Task description: For each line below that contains the string "float", copy that line.

Records from a data source:
□ □ □

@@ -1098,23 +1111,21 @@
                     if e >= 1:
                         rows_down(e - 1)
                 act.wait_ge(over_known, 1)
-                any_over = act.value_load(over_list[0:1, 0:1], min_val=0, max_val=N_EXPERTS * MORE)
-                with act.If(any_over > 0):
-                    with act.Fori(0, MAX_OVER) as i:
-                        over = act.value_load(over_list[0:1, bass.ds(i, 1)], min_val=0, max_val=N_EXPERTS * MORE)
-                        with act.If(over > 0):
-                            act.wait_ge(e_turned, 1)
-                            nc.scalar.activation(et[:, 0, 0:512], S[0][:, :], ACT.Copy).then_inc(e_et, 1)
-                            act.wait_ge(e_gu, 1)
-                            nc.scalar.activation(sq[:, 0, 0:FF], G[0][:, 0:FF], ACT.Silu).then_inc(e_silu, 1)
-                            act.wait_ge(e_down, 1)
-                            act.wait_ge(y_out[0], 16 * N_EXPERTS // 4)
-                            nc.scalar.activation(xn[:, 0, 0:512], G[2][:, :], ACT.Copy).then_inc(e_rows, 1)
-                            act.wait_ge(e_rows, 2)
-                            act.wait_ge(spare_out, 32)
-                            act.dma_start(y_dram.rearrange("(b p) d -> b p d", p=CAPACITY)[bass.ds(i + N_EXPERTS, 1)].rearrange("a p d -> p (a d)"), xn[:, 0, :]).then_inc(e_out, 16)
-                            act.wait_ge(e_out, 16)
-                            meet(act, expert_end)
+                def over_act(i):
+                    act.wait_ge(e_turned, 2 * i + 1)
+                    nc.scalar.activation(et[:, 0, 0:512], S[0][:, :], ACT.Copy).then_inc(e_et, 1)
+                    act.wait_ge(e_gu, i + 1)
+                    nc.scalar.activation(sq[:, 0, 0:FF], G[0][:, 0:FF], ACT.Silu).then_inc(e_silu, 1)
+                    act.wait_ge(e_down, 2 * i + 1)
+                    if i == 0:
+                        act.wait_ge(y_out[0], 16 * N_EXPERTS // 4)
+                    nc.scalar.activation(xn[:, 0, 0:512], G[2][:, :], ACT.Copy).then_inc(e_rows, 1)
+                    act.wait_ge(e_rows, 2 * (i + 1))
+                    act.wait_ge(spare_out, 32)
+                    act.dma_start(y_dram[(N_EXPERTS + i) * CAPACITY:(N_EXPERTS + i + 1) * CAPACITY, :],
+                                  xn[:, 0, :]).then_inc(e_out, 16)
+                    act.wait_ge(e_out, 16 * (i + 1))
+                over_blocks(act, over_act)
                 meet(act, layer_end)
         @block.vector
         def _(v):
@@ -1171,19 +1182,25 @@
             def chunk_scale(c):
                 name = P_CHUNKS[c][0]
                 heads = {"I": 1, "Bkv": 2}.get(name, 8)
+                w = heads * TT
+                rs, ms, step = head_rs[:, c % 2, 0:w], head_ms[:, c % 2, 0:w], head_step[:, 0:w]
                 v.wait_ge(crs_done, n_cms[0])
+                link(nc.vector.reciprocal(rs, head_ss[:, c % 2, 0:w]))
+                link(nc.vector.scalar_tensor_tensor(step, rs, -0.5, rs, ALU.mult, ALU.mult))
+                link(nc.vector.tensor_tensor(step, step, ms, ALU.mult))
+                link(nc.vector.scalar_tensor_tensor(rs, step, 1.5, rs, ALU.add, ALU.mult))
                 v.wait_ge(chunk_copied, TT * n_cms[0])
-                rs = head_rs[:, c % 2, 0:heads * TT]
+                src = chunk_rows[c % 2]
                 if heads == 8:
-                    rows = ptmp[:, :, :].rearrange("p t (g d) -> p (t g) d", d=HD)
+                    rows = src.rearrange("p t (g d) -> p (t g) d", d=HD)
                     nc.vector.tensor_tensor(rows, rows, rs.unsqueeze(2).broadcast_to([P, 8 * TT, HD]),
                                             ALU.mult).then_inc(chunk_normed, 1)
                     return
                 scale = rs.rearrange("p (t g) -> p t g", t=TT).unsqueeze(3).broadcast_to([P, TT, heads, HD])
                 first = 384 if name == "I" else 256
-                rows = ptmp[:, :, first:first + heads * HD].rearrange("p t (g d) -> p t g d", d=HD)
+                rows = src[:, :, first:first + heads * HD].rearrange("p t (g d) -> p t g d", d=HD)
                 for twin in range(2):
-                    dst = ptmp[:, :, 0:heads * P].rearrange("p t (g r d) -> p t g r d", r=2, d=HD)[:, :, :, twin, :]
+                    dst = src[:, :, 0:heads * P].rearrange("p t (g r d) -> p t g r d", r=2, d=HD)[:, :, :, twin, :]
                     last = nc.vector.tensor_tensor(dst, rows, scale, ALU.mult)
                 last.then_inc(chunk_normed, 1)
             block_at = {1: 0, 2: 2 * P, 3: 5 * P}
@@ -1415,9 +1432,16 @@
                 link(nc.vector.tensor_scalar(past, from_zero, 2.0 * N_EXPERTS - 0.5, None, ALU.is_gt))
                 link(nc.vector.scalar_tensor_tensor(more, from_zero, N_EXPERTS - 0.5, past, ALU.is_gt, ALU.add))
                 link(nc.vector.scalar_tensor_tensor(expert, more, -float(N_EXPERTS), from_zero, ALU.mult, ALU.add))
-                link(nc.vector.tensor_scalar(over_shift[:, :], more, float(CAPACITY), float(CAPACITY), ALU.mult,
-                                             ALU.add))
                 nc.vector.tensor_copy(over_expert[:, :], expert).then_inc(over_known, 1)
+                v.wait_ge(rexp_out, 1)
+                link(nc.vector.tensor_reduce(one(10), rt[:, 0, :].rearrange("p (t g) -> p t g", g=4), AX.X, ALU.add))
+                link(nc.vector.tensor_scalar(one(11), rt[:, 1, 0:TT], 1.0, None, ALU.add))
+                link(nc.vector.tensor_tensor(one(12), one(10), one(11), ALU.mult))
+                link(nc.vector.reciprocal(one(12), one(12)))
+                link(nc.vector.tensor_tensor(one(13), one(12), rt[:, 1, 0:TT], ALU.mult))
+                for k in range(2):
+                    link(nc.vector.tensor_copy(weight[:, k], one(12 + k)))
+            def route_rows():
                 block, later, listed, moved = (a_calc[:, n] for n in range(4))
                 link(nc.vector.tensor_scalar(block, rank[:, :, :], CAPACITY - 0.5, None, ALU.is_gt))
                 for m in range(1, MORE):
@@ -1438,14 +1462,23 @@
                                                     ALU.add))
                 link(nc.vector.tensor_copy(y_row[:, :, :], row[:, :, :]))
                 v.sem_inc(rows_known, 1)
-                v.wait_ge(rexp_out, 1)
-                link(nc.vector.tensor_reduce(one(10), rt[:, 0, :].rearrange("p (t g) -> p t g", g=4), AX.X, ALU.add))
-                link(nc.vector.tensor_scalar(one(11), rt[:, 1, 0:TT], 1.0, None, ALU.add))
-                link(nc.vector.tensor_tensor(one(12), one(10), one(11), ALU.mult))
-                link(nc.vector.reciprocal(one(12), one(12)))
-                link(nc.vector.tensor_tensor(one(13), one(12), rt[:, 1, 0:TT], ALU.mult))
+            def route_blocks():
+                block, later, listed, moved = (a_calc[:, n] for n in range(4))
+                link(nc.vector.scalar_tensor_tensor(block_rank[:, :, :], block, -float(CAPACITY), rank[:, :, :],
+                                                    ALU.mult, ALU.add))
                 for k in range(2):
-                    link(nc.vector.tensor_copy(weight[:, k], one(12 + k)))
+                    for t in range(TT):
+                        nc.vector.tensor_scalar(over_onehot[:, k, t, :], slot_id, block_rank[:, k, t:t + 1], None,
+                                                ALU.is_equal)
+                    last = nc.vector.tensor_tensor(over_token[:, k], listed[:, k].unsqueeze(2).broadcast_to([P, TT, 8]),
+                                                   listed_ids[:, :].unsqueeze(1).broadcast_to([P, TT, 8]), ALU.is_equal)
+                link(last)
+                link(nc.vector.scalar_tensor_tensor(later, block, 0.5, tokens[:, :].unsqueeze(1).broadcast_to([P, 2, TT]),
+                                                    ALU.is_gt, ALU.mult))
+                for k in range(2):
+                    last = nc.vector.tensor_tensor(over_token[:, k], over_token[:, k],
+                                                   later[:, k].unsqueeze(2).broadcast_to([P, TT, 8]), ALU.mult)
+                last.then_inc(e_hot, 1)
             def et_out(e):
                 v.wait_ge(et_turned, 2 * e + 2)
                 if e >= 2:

□ □ □

Problem solution:
                 link(nc.vector.scalar_tensor_tensor(expert, more, -float(N_EXPERTS), from_zero, ALU.mult, ALU.add))
-                link(nc.vector.tensor_scalar(over_shift[:, :], more, float(CAPACITY), float(CAPACITY), ALU.mult,
+                link(nc.vector.scalar_tensor_tensor(block_rank[:, :, :], block, -float(CAPACITY), rank[:, :, :],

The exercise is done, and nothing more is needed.